* _Exercise requirements_:
Below are records. Find each line in them that holds the word "mult" and copy it.

* _Supplied material_:
------------

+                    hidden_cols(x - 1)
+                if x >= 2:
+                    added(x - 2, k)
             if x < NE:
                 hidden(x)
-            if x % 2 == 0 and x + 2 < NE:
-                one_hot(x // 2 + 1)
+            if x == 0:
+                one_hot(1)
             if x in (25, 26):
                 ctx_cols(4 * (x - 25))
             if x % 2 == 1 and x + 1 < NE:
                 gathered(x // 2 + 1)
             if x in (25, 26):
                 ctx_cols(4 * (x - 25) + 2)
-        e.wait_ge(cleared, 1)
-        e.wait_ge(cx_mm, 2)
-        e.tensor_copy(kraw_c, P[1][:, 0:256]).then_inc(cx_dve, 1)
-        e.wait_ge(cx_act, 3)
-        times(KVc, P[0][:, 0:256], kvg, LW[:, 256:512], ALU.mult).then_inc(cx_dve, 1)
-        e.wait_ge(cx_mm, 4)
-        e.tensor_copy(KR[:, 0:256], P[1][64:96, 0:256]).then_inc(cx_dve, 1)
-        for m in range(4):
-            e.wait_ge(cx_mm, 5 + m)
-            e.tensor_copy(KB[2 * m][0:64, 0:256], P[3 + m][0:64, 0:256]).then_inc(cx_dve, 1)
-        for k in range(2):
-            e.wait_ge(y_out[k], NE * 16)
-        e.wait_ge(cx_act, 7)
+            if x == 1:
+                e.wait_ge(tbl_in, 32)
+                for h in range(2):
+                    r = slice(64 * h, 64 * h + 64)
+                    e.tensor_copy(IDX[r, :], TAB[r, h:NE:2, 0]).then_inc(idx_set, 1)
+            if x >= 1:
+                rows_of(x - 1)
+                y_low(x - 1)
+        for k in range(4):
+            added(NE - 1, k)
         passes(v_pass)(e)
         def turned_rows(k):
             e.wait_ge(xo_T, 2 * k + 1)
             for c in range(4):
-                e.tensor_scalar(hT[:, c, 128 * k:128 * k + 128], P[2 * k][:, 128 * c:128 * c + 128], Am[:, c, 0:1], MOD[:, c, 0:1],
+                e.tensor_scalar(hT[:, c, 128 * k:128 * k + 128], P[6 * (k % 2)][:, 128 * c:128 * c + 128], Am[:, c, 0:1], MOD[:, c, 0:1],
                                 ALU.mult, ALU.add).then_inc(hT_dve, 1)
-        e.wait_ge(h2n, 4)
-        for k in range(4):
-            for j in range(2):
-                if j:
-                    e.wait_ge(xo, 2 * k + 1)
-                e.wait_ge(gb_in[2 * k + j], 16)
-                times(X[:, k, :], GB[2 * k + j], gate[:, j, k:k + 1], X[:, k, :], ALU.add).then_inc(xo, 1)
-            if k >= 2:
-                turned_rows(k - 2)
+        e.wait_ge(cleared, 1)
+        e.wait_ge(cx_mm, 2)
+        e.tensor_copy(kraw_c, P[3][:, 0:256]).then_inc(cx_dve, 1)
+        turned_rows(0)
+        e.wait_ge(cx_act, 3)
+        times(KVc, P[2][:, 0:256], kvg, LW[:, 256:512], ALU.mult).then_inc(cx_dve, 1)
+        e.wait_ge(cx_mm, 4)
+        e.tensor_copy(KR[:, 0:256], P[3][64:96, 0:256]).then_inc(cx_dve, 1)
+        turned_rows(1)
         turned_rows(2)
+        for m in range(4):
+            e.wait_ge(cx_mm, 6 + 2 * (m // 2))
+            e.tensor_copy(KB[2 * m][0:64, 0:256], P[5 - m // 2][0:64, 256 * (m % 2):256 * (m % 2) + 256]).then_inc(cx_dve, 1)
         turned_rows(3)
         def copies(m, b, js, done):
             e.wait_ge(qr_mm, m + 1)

------------

* _Exercise answer_:
-        times(KVc, P[0][:, 0:256], kvg, LW[:, 256:512], ALU.mult).then_inc(cx_dve, 1)
                                 ALU.mult, ALU.add).then_inc(hT_dve, 1)
+        times(KVc, P[2][:, 0:256], kvg, LW[:, 256:512], ALU.mult).then_inc(cx_dve, 1)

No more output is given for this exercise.